Dataset extract →
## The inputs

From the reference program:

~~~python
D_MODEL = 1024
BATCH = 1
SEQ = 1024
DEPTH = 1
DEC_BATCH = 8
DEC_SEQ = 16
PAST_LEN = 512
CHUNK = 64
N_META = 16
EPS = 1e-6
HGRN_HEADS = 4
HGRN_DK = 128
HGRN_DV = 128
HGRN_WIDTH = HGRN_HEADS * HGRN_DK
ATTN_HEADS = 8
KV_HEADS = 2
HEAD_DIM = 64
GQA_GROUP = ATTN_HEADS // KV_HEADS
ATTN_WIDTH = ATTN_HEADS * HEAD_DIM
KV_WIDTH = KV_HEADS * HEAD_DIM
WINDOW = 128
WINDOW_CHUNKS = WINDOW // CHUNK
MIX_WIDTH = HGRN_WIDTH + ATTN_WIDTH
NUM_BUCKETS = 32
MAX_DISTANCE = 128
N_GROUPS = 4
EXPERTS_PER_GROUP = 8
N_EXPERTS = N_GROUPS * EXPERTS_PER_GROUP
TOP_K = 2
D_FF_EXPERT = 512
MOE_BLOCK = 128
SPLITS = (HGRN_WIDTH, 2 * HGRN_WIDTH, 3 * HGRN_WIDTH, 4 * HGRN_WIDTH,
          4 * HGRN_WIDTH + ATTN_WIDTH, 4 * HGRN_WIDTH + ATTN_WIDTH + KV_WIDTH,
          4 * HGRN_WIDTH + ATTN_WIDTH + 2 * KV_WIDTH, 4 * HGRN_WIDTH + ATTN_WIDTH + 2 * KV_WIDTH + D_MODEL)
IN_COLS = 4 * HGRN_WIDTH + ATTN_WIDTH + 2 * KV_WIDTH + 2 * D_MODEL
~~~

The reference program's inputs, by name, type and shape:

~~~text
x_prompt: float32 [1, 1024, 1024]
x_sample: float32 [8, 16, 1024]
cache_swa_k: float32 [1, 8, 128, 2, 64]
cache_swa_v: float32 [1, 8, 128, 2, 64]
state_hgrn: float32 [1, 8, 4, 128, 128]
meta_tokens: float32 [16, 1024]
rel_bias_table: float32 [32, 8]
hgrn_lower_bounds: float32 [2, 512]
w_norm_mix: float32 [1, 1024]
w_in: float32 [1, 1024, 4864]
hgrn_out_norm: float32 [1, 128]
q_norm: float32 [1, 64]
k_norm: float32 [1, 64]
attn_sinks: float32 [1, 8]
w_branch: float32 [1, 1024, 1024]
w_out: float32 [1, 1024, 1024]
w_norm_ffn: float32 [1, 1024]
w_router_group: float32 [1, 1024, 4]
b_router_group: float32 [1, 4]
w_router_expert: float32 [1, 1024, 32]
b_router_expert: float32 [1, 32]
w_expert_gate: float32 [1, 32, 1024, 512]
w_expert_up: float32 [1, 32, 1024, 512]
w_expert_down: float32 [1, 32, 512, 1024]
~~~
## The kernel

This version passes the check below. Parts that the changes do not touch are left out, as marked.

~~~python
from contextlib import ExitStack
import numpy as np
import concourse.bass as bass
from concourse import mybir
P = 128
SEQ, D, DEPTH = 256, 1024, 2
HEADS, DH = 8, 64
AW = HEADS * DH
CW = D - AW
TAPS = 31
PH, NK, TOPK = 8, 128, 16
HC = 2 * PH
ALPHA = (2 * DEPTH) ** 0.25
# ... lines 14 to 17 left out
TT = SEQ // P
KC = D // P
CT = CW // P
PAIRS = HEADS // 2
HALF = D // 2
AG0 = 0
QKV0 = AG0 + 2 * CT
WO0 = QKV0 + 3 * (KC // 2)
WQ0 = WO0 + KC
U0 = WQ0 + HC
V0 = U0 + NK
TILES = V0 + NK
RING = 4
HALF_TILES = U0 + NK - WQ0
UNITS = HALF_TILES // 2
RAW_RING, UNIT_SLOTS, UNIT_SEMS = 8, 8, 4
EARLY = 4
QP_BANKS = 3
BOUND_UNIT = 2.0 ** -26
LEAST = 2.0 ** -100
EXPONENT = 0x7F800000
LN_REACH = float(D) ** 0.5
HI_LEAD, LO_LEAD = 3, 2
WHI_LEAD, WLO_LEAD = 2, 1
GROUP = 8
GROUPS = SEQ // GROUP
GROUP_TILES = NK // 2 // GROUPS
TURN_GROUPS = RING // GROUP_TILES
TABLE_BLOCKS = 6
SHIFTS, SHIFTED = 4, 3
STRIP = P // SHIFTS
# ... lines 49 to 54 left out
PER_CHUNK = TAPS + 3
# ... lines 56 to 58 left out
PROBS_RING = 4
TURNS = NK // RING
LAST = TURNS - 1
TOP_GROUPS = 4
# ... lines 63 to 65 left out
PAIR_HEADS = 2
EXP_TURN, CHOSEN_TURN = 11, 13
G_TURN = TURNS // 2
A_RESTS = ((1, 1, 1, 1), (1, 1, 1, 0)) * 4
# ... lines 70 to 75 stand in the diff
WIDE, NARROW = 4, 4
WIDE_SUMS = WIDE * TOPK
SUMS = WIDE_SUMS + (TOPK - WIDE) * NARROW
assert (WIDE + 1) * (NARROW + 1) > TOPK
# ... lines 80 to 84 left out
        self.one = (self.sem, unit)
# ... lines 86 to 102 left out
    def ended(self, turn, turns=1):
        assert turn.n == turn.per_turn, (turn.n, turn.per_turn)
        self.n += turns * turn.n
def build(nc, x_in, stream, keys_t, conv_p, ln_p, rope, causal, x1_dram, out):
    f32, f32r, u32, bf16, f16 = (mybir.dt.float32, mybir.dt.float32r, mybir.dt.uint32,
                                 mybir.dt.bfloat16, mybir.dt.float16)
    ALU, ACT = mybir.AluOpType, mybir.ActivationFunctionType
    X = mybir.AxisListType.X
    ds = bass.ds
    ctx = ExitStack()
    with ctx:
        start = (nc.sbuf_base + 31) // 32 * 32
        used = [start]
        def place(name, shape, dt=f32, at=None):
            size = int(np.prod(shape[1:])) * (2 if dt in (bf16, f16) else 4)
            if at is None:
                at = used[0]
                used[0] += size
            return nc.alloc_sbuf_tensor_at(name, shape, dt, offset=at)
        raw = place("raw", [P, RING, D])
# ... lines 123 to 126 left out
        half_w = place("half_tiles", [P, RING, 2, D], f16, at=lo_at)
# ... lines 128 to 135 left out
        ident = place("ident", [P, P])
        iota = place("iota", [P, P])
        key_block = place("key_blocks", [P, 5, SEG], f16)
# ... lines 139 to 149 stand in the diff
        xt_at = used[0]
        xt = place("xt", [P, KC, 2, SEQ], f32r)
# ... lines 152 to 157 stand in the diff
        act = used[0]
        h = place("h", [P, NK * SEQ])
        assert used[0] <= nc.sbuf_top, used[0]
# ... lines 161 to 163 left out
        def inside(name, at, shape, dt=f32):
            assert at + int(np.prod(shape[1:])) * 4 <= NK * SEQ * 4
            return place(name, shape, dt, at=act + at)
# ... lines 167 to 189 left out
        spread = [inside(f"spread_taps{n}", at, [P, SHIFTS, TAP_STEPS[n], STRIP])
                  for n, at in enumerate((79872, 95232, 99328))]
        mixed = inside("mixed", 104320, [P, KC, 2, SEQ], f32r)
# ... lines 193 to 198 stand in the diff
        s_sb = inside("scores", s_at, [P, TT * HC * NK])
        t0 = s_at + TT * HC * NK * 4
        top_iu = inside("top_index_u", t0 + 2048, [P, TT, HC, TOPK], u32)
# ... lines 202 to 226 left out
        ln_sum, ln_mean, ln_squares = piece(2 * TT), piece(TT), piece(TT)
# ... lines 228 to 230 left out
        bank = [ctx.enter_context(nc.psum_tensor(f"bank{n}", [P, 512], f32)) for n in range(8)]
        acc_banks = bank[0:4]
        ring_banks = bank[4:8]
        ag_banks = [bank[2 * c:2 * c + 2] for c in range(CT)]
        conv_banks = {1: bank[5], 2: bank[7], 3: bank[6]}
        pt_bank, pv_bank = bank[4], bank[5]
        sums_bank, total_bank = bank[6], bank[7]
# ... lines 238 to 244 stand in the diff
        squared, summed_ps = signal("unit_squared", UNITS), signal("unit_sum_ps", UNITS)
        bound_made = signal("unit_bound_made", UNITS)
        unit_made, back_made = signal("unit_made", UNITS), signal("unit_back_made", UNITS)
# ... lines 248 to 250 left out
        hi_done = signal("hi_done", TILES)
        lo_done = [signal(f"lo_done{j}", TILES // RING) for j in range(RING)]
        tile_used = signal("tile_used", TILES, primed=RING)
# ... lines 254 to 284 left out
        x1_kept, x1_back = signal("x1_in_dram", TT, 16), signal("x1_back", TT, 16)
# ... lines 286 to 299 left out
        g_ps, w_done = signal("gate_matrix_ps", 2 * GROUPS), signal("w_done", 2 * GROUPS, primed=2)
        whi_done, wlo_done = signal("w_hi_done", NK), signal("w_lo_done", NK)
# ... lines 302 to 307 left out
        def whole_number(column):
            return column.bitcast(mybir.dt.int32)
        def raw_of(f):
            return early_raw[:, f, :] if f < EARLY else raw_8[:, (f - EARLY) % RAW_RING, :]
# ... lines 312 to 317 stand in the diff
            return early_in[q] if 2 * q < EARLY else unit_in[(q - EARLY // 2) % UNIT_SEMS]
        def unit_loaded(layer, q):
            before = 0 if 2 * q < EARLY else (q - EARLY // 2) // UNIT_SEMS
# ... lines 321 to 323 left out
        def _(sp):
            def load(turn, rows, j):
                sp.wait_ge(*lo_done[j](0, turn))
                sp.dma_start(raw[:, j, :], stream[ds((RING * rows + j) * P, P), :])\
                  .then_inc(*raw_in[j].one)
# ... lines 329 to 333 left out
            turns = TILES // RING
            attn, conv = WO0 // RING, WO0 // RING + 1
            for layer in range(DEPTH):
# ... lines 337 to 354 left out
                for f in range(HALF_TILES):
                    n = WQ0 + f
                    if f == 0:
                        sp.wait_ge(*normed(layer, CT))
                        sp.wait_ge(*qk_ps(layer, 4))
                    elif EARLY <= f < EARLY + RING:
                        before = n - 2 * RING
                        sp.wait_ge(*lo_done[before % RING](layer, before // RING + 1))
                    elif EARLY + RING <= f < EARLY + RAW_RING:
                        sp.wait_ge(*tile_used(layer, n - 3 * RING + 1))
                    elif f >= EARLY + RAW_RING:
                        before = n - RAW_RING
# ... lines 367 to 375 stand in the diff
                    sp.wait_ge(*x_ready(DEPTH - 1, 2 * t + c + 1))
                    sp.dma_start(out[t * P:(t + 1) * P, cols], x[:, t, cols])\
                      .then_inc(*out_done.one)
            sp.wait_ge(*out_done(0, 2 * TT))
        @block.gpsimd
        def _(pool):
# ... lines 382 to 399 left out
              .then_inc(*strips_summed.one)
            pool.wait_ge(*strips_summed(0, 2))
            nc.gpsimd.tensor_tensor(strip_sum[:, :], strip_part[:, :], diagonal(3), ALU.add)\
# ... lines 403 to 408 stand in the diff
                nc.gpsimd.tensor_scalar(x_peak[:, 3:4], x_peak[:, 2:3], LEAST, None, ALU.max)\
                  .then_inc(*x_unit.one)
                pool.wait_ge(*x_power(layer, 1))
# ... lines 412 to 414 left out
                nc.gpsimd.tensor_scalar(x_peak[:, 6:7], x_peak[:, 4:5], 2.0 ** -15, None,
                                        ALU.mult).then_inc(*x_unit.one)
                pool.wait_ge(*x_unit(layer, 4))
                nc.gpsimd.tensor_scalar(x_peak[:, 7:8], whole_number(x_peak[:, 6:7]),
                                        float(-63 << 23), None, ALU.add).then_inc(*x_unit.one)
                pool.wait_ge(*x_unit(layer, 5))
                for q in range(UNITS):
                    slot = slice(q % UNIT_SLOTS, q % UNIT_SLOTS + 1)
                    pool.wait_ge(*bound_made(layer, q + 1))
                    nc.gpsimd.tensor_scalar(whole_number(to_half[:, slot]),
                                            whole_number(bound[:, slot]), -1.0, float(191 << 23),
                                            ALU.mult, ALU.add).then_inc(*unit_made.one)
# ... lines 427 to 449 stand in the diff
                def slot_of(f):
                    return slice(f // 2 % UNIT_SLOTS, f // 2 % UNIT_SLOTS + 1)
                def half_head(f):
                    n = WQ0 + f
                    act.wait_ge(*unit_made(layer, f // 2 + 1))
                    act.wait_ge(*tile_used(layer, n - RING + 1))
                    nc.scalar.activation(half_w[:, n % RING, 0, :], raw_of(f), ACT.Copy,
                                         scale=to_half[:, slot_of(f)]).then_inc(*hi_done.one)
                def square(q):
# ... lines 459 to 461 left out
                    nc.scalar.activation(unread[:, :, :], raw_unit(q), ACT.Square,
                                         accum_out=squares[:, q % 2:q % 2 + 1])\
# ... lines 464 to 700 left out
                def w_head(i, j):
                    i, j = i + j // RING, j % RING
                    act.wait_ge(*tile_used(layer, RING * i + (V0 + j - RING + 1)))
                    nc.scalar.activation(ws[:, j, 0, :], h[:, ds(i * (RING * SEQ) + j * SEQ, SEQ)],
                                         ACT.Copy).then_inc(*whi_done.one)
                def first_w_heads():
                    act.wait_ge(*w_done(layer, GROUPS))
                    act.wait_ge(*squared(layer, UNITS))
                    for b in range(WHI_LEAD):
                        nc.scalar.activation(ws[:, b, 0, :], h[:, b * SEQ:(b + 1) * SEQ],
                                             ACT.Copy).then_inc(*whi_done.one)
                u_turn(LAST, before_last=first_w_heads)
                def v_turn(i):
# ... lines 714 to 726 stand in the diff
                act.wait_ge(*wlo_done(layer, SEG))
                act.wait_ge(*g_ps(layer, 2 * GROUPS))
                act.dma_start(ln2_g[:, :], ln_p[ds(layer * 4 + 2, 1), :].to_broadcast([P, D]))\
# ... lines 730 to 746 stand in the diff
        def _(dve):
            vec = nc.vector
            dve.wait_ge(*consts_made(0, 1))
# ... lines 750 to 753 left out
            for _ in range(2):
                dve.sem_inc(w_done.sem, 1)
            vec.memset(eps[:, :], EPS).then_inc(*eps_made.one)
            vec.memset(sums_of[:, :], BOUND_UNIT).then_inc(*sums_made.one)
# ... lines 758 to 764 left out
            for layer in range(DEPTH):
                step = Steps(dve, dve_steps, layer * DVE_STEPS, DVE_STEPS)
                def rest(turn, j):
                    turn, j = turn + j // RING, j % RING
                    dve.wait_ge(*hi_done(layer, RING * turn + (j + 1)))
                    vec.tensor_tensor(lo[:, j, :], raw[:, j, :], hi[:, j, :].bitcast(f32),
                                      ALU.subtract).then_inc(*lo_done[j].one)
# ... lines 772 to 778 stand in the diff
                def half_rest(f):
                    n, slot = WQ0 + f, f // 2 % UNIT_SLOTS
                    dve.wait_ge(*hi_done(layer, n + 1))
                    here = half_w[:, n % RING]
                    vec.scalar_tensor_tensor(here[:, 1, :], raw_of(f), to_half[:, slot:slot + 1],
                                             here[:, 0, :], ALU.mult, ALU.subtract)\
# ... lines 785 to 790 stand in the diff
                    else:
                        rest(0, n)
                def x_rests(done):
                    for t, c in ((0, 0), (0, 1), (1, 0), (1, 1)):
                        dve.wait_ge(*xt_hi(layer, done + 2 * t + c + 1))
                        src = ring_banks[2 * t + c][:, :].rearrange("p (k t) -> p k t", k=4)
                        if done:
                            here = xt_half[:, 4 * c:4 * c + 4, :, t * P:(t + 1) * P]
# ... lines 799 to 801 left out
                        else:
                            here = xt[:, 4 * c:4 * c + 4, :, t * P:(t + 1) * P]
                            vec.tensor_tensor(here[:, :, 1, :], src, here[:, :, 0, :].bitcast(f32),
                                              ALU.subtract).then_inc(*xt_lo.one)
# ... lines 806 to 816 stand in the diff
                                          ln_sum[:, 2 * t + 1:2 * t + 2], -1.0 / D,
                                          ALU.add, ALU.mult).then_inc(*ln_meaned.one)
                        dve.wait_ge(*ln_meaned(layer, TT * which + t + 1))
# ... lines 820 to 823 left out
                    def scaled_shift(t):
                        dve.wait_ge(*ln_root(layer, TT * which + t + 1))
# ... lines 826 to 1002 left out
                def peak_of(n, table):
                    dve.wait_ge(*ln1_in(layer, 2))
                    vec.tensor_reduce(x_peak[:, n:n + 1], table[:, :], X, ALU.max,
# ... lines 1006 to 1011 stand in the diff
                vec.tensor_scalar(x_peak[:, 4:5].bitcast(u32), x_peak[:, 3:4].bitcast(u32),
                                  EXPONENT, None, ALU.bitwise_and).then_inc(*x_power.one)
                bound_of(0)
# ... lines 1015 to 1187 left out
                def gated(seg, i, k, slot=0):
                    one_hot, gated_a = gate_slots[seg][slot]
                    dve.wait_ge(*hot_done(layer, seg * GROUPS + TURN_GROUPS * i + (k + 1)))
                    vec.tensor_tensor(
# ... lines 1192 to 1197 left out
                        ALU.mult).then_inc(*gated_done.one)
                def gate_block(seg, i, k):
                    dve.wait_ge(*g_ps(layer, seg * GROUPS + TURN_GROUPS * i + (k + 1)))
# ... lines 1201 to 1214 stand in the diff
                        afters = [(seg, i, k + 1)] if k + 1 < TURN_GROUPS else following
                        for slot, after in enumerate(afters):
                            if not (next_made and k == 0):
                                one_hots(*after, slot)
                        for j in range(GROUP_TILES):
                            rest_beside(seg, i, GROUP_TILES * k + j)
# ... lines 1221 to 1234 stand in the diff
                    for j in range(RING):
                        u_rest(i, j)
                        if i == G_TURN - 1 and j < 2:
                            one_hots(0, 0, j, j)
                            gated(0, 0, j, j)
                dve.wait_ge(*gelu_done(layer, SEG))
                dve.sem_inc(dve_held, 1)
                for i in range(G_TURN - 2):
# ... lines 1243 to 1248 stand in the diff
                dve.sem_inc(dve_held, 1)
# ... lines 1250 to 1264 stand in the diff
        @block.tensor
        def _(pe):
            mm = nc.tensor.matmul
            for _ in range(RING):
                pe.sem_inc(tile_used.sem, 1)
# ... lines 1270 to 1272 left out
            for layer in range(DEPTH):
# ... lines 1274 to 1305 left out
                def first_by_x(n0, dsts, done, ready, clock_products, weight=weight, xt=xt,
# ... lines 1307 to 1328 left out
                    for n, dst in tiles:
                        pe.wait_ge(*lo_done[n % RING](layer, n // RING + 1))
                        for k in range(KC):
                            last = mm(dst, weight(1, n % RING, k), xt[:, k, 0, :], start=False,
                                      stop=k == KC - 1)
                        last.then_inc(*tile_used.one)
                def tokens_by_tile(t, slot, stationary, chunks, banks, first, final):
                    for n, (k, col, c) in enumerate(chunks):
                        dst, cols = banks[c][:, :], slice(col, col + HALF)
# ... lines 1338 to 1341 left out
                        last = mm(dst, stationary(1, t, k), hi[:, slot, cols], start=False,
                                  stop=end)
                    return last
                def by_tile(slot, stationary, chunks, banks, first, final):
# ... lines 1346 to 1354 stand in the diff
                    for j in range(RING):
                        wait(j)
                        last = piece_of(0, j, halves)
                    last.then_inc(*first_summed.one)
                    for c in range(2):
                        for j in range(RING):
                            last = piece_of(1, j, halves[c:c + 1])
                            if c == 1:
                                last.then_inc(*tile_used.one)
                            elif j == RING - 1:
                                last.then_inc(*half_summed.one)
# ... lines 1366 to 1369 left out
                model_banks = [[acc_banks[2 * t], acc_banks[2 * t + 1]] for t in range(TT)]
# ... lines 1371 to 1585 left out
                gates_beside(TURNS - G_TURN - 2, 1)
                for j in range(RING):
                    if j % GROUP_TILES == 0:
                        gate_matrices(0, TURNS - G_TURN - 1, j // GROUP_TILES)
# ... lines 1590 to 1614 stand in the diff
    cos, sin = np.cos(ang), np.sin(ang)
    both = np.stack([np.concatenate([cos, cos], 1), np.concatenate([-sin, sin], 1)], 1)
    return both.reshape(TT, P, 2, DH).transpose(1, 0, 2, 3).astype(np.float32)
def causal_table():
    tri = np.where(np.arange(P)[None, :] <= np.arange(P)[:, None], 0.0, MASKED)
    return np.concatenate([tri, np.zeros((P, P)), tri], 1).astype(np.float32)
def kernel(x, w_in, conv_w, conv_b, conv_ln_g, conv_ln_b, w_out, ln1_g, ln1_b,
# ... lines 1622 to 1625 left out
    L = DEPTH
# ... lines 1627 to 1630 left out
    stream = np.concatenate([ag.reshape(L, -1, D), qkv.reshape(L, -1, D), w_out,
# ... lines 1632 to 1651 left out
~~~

What you will do →
Using the entries above, return exactly the lines from the line with "dve.wait_ge(*ln_meaned(layer, TT *" to the line with "dve.wait_ge(*hot_done(layer, seg *", counting both of those lines.

Problem solution →
                        dve.wait_ge(*ln_meaned(layer, TT * which + t + 1))
# ... lines 820 to 823 left out
                    def scaled_shift(t):
                        dve.wait_ge(*ln_root(layer, TT * which + t + 1))
# ... lines 826 to 1002 left out
                def peak_of(n, table):
                    dve.wait_ge(*ln1_in(layer, 2))
                    vec.tensor_reduce(x_peak[:, n:n + 1], table[:, :], X, ALU.max,
# ... lines 1006 to 1011 stand in the diff
                vec.tensor_scalar(x_peak[:, 4:5].bitcast(u32), x_peak[:, 3:4].bitcast(u32),
                                  EXPONENT, None, ALU.bitwise_and).then_inc(*x_power.one)
                bound_of(0)
# ... lines 1015 to 1187 left out
                def gated(seg, i, k, slot=0):
                    one_hot, gated_a = gate_slots[seg][slot]
                    dve.wait_ge(*hot_done(layer, seg * GROUPS + TURN_GROUPS * i + (k + 1)))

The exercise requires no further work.